### PROVIDED DATA
BEGIN
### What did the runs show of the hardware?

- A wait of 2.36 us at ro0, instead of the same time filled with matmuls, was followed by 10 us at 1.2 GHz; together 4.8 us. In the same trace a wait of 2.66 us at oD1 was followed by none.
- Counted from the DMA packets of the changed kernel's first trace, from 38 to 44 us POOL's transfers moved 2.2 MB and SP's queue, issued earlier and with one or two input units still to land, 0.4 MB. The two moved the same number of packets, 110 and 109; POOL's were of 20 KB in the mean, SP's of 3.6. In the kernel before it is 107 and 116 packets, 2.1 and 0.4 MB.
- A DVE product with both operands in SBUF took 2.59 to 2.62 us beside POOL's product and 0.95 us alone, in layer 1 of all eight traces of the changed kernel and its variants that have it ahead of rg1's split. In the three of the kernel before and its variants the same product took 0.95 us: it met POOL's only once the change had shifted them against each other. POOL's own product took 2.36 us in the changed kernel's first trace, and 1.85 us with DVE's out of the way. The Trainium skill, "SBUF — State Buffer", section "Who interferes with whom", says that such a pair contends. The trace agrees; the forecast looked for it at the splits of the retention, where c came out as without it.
END
### TASK PROMPT
Where a line of the data contains "before", copy that line.

### SOLVED PROBLEM
- Counted from the DMA packets of the changed kernel's first trace, from 38 to 44 us POOL's transfers moved 2.2 MB and SP's queue, issued earlier and with one or two input units still to land, 0.4 MB. The two moved the same number of packets, 110 and 109; POOL's were of 20 KB in the mean, SP's of 3.6. In the kernel before it is 107 and 116 packets, 2.1 and 0.4 MB.
- A DVE product with both operands in SBUF took 2.59 to 2.62 us beside POOL's product and 0.95 us alone, in layer 1 of all eight traces of the changed kernel and its variants that have it ahead of rg1's split. In the three of the kernel before and its variants the same product took 0.95 us: it met POOL's only once the change had shifted them against each other. POOL's own product took 2.36 us in the changed kernel's first trace, and 1.85 us with DVE's out of the way. The Trainium skill, "SBUF — State Buffer", section "Who interferes with whom", says that such a pair contends. The trace agrees; the forecast looked for it at the splits of the retention, where c came out as without it.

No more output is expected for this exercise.